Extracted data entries
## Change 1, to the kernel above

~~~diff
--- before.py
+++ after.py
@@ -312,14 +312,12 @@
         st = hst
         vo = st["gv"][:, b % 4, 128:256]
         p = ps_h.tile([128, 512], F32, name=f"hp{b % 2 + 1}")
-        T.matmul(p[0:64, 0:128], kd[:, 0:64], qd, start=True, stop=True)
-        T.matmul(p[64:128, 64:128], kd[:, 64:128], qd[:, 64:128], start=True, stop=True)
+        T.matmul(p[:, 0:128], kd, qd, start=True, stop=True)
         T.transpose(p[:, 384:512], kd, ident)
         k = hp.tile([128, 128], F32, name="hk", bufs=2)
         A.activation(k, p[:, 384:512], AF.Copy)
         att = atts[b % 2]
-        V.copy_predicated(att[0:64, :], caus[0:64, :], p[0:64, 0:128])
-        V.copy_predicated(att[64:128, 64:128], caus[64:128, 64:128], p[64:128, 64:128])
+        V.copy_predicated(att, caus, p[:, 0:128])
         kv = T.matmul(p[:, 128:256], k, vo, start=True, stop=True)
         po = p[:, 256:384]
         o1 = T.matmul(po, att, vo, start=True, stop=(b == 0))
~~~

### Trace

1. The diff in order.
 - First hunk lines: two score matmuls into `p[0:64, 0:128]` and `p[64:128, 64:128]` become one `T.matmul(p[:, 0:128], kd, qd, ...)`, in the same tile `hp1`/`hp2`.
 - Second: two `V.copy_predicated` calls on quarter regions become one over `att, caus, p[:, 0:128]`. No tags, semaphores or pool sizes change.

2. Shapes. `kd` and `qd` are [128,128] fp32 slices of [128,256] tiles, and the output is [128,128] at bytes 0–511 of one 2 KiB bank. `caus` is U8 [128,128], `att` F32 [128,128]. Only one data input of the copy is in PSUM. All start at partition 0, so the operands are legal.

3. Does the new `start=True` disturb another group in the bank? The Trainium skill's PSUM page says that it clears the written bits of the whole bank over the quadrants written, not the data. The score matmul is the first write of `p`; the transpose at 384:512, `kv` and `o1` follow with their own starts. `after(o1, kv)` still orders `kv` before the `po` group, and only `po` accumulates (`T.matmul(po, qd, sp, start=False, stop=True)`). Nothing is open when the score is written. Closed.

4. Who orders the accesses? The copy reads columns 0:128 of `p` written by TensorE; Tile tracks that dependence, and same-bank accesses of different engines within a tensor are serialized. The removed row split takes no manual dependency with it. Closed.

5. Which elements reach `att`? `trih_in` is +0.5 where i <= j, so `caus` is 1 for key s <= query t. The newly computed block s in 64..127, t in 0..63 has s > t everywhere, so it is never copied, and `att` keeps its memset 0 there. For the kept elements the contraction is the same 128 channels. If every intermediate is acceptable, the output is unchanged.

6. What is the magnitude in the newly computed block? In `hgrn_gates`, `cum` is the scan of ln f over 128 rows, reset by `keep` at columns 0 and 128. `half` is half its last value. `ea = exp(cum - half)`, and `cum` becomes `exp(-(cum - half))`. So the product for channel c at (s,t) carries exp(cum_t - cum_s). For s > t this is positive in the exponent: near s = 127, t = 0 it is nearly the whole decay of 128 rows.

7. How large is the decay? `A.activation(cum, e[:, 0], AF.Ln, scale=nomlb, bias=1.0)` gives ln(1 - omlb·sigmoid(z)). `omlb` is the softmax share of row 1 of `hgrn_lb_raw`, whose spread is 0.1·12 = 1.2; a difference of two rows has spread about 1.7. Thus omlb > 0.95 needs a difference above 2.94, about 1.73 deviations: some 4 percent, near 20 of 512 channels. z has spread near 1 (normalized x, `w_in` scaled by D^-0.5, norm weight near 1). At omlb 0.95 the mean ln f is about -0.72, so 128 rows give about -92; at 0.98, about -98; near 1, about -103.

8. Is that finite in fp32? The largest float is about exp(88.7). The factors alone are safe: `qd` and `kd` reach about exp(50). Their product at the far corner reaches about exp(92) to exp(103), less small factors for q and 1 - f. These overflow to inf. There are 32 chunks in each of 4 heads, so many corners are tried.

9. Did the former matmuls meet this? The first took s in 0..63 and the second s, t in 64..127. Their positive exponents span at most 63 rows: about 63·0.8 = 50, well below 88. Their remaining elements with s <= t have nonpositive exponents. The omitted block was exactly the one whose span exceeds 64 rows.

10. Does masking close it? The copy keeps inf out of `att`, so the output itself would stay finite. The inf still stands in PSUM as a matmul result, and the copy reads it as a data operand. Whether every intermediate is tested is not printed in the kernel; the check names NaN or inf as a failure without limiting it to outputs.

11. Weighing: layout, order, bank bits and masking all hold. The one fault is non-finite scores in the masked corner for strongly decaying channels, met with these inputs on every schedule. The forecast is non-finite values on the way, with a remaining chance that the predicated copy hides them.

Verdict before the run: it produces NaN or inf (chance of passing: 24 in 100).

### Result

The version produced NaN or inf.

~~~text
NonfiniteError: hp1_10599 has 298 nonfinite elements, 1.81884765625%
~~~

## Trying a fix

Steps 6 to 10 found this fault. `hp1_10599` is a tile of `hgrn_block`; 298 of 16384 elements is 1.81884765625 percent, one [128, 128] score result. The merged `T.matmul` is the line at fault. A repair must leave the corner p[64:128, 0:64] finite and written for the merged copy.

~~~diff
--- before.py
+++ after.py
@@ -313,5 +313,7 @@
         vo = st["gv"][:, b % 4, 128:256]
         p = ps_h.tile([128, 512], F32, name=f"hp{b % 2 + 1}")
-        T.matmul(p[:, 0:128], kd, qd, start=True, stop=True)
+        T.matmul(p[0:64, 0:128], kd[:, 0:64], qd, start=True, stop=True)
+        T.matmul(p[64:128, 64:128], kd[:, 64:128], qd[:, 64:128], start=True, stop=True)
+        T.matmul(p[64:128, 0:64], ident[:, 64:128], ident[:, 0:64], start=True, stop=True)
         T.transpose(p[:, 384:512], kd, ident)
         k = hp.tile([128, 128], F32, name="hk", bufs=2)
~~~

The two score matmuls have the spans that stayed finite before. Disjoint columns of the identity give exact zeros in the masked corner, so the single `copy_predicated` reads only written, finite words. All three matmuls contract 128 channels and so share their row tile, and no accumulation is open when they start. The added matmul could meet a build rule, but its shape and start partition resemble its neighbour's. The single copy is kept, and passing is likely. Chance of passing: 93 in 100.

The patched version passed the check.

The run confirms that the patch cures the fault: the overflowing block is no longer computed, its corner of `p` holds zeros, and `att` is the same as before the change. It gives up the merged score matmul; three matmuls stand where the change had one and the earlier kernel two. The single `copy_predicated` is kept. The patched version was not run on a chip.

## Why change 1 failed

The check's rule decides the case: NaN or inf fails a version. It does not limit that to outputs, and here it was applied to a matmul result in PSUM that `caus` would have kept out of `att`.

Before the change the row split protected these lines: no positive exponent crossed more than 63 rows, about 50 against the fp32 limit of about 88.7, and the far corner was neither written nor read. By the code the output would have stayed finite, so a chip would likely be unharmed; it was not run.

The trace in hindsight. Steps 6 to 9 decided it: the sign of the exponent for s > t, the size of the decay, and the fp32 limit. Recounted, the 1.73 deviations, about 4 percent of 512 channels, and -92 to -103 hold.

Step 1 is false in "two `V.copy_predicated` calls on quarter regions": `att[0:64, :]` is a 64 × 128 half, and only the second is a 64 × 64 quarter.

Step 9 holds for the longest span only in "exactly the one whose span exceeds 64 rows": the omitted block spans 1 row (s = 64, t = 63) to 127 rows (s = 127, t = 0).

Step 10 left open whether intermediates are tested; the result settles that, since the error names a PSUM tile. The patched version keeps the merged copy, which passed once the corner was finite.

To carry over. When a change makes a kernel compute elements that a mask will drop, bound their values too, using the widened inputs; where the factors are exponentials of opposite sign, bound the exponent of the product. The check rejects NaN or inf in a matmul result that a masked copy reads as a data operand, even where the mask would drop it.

REQUIREMENT: Find the lines in the records that contain the word "written", then copy every one of them.

EXERCISE RESULT:
3. Does the new `start=True` disturb another group in the bank? The Trainium skill's PSUM page says that it clears the written bits of the whole bank over the quadrants written, not the data. The score matmul is the first write of `p`; the transpose at 384:512, `kv` and `o1` follow with their own starts. `after(o1, kv)` still orders `kv` before the `po` group, and only `po` accumulates (`T.matmul(po, qd, sp, start=False, stop=True)`). Nothing is open when the score is written. Closed.
4. Who orders the accesses? The copy reads columns 0:128 of `p` written by TensorE; Tile tracks that dependence, and same-bank accesses of different engines within a tensor are serialized. The removed row split takes no manual dependency with it. Closed.
Steps 6 to 10 found this fault. `hp1_10599` is a tile of `hgrn_block`; 298 of 16384 elements is 1.81884765625 percent, one [128, 128] score result. The merged `T.matmul` is the line at fault. A repair must leave the corner p[64:128, 0:64] finite and written for the merged copy.
The two score matmuls have the spans that stayed finite before. Disjoint columns of the identity give exact zeros in the masked corner, so the single `copy_predicated` reads only written, finite words. All three matmuls contract 128 channels and so share their row tile, and no accumulation is open when they start. The added matmul could meet a build rule, but its shape and start partition resemble its neighbour's. The single copy is kept, and passing is likely. Chance of passing: 93 in 100.
Before the change the row split protected these lines: no positive exponent crossed more than 63 rows, about 50 against the fp32 limit of about 88.7, and the far corner was neither written nor read. By the code the output would have stayed finite, so a chip would likely be unharmed; it was not run.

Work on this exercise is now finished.